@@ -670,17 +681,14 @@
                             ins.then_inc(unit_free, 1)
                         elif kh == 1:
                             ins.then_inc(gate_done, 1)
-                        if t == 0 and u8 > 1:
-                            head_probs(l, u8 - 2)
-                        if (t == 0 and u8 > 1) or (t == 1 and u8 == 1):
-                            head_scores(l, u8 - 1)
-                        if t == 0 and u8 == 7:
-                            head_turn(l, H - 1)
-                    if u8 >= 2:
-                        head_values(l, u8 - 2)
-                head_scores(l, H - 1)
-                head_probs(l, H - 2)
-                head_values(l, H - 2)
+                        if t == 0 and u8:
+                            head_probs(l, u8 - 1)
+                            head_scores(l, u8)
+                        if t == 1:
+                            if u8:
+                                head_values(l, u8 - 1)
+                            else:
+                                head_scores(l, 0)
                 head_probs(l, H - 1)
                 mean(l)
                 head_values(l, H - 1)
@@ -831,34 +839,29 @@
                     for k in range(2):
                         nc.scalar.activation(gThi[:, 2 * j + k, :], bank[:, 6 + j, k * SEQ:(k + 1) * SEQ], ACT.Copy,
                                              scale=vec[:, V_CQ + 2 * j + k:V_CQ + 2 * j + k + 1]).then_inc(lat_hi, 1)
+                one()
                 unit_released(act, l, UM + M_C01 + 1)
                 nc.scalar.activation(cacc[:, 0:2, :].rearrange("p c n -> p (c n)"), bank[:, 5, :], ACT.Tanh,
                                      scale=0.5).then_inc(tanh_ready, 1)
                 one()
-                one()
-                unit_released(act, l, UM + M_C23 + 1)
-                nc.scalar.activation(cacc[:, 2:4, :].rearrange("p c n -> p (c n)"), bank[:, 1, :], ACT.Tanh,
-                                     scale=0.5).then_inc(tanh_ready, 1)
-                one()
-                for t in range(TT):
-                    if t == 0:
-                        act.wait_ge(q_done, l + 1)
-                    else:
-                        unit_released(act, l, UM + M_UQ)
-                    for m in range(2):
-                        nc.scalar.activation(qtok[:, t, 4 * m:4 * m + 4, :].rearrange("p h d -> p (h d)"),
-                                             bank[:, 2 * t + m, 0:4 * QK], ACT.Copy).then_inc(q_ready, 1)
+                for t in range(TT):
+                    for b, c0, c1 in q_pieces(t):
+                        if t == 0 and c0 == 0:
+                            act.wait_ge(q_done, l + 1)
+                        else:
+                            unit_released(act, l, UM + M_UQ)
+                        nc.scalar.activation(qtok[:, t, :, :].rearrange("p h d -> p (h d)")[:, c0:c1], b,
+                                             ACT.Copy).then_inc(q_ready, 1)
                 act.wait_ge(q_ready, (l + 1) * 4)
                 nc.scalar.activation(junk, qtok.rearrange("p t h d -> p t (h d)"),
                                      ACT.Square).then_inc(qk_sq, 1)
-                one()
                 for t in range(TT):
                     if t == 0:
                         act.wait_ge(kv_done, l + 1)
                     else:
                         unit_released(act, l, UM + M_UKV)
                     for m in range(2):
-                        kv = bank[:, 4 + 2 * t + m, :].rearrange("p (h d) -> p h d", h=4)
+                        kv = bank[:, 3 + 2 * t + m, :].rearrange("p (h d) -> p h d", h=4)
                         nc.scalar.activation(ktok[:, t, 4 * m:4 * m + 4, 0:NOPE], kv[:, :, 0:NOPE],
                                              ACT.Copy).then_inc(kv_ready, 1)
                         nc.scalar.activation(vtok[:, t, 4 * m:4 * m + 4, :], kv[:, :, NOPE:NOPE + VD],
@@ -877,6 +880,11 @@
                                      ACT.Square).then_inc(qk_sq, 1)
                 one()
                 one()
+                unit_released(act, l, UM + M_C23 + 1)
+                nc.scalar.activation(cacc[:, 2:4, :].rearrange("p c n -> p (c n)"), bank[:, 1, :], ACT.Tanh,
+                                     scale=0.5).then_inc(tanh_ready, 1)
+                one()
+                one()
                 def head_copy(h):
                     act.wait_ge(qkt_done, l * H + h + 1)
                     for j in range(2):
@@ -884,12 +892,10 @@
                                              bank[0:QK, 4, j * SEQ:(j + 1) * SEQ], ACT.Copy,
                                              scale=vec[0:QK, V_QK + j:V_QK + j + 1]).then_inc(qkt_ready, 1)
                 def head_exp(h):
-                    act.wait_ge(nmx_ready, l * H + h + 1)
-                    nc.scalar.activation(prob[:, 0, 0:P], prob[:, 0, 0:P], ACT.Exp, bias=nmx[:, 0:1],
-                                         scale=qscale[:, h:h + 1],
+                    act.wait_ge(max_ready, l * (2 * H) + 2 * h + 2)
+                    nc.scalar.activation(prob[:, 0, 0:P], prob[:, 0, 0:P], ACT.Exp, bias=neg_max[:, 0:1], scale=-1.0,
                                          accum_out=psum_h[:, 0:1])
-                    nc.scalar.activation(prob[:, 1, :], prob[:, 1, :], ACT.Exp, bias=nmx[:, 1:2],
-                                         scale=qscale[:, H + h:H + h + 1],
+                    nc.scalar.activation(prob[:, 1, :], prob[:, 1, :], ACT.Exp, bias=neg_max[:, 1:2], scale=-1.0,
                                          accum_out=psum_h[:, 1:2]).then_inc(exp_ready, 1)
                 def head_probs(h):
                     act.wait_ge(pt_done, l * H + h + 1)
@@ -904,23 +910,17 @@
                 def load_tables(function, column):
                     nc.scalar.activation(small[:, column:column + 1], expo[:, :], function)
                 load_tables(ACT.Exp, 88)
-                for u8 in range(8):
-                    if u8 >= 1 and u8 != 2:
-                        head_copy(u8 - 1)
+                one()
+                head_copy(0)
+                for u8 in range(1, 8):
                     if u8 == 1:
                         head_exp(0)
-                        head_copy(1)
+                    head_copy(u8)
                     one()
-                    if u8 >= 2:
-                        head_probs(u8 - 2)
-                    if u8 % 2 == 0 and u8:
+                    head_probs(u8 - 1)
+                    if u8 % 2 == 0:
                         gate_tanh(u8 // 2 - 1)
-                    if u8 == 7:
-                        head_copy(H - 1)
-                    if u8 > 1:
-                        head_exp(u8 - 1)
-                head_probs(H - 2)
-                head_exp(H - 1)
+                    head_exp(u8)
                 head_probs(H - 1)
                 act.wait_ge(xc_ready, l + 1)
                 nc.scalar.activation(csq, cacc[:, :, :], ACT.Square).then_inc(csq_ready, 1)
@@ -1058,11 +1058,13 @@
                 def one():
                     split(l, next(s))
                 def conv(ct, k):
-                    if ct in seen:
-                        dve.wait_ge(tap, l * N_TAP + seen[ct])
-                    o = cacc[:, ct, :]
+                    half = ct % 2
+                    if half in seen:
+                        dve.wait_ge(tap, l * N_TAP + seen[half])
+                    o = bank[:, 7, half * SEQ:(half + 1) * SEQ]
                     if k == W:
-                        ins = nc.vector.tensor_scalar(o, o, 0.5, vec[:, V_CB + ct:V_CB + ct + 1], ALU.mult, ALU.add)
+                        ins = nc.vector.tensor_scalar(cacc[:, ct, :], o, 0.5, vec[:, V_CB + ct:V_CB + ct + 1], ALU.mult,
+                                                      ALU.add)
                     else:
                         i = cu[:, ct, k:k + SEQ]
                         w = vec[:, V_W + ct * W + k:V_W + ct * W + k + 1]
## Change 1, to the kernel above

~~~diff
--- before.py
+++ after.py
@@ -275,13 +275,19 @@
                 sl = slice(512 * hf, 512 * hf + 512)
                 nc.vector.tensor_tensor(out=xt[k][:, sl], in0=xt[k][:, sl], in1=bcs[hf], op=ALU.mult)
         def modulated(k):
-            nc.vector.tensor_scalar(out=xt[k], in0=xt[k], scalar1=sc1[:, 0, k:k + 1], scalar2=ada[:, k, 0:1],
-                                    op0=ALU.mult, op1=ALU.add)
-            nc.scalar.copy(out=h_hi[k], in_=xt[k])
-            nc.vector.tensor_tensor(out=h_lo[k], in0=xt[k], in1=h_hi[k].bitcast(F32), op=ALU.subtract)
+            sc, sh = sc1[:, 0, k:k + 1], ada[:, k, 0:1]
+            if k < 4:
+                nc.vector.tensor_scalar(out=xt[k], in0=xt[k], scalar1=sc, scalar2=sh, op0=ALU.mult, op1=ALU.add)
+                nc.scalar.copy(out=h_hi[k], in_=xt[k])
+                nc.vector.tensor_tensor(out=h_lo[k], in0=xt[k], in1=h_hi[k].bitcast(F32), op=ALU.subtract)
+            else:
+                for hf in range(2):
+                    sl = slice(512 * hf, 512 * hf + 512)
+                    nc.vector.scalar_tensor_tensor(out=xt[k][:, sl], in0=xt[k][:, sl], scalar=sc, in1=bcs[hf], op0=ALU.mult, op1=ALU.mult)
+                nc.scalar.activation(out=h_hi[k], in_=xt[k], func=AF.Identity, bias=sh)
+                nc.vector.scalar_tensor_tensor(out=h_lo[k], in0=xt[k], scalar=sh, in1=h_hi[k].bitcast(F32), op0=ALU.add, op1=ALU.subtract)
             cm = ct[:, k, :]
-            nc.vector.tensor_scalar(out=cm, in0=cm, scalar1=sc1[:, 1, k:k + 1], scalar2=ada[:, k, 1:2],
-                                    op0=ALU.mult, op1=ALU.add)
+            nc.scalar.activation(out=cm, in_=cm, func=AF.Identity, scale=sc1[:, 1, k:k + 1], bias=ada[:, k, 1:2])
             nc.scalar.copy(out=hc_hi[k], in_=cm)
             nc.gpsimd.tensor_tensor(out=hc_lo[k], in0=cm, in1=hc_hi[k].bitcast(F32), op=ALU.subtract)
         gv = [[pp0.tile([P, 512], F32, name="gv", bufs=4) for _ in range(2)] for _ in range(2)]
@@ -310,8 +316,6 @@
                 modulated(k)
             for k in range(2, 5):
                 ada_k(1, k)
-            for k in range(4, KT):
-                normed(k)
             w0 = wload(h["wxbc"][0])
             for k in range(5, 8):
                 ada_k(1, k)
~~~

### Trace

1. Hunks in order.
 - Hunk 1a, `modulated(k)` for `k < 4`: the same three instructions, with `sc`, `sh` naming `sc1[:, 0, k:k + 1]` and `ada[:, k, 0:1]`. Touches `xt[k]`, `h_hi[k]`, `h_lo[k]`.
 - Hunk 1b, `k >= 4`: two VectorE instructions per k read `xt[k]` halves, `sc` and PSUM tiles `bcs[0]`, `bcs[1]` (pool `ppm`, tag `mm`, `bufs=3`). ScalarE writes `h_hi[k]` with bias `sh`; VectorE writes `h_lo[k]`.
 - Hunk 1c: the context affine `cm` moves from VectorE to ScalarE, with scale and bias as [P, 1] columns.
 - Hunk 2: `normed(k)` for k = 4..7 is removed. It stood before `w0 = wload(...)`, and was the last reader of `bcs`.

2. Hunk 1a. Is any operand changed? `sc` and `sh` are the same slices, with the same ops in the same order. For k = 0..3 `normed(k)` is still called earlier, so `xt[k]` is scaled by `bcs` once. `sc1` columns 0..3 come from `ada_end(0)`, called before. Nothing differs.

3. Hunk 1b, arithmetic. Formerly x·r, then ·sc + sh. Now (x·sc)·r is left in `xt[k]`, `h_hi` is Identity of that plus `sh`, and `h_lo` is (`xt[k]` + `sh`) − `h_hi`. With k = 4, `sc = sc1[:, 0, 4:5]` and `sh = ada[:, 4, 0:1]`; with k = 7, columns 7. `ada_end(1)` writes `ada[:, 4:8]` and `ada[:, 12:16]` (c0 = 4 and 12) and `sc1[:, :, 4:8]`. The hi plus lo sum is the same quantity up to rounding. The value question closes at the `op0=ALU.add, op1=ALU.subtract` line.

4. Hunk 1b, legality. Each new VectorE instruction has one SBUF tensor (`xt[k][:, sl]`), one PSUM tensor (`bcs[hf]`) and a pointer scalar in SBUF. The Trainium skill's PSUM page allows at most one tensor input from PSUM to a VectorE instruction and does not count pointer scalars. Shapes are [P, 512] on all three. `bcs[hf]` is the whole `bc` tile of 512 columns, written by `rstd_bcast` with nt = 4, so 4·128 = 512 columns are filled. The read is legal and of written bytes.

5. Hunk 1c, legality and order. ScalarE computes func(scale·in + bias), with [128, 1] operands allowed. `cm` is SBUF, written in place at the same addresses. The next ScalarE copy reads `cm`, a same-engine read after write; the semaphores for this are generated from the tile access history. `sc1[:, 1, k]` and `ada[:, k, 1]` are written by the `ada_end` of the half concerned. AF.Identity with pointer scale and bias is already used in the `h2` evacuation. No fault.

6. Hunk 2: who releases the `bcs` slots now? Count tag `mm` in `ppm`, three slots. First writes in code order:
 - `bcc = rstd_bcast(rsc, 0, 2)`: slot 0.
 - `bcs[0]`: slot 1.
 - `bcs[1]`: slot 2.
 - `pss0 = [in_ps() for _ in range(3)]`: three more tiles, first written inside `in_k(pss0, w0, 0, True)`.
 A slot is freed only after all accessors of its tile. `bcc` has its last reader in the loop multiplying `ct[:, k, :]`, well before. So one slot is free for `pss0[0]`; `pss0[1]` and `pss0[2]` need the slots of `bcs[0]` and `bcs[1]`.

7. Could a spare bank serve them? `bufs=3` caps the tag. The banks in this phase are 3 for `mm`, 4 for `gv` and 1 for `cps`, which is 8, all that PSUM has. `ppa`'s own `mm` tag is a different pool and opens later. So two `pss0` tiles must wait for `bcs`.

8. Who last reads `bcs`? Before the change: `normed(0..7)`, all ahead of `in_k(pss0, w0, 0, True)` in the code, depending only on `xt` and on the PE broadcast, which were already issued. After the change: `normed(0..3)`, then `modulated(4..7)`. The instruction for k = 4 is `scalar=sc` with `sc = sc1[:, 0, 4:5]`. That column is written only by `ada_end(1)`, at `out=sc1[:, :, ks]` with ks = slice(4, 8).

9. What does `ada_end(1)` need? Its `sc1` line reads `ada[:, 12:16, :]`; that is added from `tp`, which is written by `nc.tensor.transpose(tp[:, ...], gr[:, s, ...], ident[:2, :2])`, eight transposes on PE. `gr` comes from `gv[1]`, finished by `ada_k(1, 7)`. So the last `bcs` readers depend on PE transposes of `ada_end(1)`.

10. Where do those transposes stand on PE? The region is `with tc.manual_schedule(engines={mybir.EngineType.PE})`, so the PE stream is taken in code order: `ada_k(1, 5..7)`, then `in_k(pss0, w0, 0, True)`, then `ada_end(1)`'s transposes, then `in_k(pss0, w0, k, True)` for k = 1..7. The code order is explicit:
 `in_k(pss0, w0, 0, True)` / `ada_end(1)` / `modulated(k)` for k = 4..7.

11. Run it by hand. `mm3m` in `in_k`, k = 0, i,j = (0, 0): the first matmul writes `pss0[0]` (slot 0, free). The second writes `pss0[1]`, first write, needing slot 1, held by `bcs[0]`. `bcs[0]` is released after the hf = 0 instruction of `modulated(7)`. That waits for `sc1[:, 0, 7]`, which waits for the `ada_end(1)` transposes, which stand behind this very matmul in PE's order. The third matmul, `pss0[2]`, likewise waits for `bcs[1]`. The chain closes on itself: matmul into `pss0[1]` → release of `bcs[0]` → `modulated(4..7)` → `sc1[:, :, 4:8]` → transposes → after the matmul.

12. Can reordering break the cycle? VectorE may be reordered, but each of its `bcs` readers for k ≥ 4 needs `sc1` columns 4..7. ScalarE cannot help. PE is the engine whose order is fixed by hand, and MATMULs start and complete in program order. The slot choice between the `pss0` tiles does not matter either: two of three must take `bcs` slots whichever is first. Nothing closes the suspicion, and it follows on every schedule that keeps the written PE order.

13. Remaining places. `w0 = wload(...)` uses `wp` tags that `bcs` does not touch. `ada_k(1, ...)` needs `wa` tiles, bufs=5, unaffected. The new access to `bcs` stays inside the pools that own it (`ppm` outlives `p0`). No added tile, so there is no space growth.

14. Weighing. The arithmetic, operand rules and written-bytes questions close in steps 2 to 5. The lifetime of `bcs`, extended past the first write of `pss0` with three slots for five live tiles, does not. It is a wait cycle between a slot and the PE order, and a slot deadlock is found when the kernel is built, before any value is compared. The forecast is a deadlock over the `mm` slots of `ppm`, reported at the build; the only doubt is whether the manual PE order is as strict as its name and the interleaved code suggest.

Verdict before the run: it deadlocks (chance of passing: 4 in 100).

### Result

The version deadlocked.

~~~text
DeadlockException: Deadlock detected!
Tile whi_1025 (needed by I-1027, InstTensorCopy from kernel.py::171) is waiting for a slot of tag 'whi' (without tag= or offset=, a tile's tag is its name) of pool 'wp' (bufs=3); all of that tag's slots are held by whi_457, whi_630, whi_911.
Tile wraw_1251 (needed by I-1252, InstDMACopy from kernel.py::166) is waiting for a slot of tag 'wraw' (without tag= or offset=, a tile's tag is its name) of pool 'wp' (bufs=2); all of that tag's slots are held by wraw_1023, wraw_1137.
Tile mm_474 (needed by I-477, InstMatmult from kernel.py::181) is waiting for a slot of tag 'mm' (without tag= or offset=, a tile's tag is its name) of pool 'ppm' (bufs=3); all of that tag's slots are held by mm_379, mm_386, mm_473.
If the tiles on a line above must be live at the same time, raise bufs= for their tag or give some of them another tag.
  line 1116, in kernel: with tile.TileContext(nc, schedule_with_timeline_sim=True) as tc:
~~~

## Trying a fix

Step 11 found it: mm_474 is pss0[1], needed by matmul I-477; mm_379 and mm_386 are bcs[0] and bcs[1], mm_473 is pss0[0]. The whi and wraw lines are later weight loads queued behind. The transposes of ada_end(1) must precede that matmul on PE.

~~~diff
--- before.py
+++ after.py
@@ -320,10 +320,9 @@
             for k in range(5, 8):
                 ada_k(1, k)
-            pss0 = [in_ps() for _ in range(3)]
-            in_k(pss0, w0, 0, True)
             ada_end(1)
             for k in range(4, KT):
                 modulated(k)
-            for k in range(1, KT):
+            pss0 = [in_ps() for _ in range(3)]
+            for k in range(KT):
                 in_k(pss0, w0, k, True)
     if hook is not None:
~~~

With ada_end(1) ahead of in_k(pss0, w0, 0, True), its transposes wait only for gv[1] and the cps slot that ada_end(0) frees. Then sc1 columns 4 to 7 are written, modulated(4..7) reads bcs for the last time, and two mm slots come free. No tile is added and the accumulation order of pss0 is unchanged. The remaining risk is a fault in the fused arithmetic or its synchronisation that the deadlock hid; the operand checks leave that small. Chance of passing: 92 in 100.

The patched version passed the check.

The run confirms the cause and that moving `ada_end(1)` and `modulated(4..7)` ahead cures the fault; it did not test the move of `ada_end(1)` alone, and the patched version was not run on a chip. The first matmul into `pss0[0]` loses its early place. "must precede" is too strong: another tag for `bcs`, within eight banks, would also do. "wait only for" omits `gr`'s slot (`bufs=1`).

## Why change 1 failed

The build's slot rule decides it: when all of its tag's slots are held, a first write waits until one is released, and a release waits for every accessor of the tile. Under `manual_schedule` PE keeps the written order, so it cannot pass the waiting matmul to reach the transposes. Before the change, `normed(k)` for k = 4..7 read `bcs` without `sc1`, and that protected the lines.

* _Try it_: Search the data for the string "qtok" and copy every line where it appears.

* _Result_:
-                        nc.scalar.activation(qtok[:, t, 4 * m:4 * m + 4, :].rearrange("p h d -> p (h d)"),
+                        nc.scalar.activation(qtok[:, t, :, :].rearrange("p h d -> p (h d)")[:, c0:c1], b,
                 nc.scalar.activation(junk, qtok.rearrange("p t h d -> p t (h d)"),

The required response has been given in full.